Data supplied —
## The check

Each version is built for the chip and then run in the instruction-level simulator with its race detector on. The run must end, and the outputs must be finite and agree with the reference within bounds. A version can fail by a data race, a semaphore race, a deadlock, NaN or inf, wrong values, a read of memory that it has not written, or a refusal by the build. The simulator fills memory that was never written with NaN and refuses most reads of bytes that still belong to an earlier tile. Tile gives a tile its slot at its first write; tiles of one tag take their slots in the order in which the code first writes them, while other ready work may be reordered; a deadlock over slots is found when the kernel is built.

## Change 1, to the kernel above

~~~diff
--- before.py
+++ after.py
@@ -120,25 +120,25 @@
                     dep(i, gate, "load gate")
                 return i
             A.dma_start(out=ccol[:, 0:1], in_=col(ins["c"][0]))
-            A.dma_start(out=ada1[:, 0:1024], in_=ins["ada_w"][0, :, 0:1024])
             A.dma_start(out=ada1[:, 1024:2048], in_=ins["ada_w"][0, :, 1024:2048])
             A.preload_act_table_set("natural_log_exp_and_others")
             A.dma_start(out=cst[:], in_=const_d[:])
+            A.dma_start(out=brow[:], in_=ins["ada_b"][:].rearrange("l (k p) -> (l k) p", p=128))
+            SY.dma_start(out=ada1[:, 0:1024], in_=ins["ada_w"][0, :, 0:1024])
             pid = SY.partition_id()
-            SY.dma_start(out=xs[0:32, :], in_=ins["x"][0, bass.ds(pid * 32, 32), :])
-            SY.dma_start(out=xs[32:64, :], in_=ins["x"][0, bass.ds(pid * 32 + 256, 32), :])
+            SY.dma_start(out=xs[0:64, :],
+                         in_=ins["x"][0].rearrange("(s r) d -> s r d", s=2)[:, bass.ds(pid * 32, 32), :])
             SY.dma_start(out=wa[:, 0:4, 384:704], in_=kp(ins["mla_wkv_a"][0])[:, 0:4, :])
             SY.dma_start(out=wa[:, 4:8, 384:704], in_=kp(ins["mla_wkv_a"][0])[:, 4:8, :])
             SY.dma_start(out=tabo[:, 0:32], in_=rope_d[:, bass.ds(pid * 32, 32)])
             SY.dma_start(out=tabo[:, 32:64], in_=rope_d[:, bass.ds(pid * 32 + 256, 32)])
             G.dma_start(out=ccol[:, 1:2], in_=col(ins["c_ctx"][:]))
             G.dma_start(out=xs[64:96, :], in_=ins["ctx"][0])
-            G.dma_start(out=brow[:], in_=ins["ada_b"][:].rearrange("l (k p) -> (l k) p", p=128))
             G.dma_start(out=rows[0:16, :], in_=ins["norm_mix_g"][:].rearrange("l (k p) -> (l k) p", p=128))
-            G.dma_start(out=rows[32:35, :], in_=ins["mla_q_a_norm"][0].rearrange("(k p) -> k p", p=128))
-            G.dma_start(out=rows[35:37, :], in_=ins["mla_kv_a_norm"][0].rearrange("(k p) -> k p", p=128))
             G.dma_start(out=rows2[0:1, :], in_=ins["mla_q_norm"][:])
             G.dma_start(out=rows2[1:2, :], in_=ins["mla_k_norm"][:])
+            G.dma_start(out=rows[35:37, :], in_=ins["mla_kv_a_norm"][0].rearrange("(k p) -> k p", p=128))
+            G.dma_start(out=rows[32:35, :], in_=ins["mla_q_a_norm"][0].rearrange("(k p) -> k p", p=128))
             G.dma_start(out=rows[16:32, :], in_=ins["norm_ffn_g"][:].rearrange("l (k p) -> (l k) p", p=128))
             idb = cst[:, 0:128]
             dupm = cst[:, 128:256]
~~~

Goal of the exercise — Copy out the entries. Leave every line exactly as it is.

Answer box —
## The check

Each version is built for the chip and then run in the instruction-level simulator with its race detector on. The run must end, and the outputs must be finite and agree with the reference within bounds. A version can fail by a data race, a semaphore race, a deadlock, NaN or inf, wrong values, a read of memory that it has not written, or a refusal by the build. The simulator fills memory that was never written with NaN and refuses most reads of bytes that still belong to an earlier tile. Tile gives a tile its slot at its first write; tiles of one tag take their slots in the order in which the code first writes them, while other ready work may be reordered; a deadlock over slots is found when the kernel is built.

## Change 1, to the kernel above

~~~diff
--- before.py
+++ after.py
@@ -120,25 +120,25 @@
                     dep(i, gate, "load gate")
                 return i
             A.dma_start(out=ccol[:, 0:1], in_=col(ins["c"][0]))
-            A.dma_start(out=ada1[:, 0:1024], in_=ins["ada_w"][0, :, 0:1024])
             A.dma_start(out=ada1[:, 1024:2048], in_=ins["ada_w"][0, :, 1024:2048])
             A.preload_act_table_set("natural_log_exp_and_others")
             A.dma_start(out=cst[:], in_=const_d[:])
+            A.dma_start(out=brow[:], in_=ins["ada_b"][:].rearrange("l (k p) -> (l k) p", p=128))
+            SY.dma_start(out=ada1[:, 0:1024], in_=ins["ada_w"][0, :, 0:1024])
             pid = SY.partition_id()
-            SY.dma_start(out=xs[0:32, :], in_=ins["x"][0, bass.ds(pid * 32, 32), :])
-            SY.dma_start(out=xs[32:64, :], in_=ins["x"][0, bass.ds(pid * 32 + 256, 32), :])
+            SY.dma_start(out=xs[0:64, :],
+                         in_=ins["x"][0].rearrange("(s r) d -> s r d", s=2)[:, bass.ds(pid * 32, 32), :])
             SY.dma_start(out=wa[:, 0:4, 384:704], in_=kp(ins["mla_wkv_a"][0])[:, 0:4, :])
             SY.dma_start(out=wa[:, 4:8, 384:704], in_=kp(ins["mla_wkv_a"][0])[:, 4:8, :])
             SY.dma_start(out=tabo[:, 0:32], in_=rope_d[:, bass.ds(pid * 32, 32)])
             SY.dma_start(out=tabo[:, 32:64], in_=rope_d[:, bass.ds(pid * 32 + 256, 32)])
             G.dma_start(out=ccol[:, 1:2], in_=col(ins["c_ctx"][:]))
             G.dma_start(out=xs[64:96, :], in_=ins["ctx"][0])
-            G.dma_start(out=brow[:], in_=ins["ada_b"][:].rearrange("l (k p) -> (l k) p", p=128))
             G.dma_start(out=rows[0:16, :], in_=ins["norm_mix_g"][:].rearrange("l (k p) -> (l k) p", p=128))
-            G.dma_start(out=rows[32:35, :], in_=ins["mla_q_a_norm"][0].rearrange("(k p) -> k p", p=128))
-            G.dma_start(out=rows[35:37, :], in_=ins["mla_kv_a_norm"][0].rearrange("(k p) -> k p", p=128))
             G.dma_start(out=rows2[0:1, :], in_=ins["mla_q_norm"][:])
             G.dma_start(out=rows2[1:2, :], in_=ins["mla_k_norm"][:])
+            G.dma_start(out=rows[35:37, :], in_=ins["mla_kv_a_norm"][0].rearrange("(k p) -> k p", p=128))
+            G.dma_start(out=rows[32:35, :], in_=ins["mla_q_a_norm"][0].rearrange("(k p) -> k p", p=128))
             G.dma_start(out=rows[16:32, :], in_=ins["norm_ffn_g"][:].rearrange("l (k p) -> (l k) p", p=128))
             idb = cst[:, 0:128]
             dupm = cst[:, 128:256]
~~~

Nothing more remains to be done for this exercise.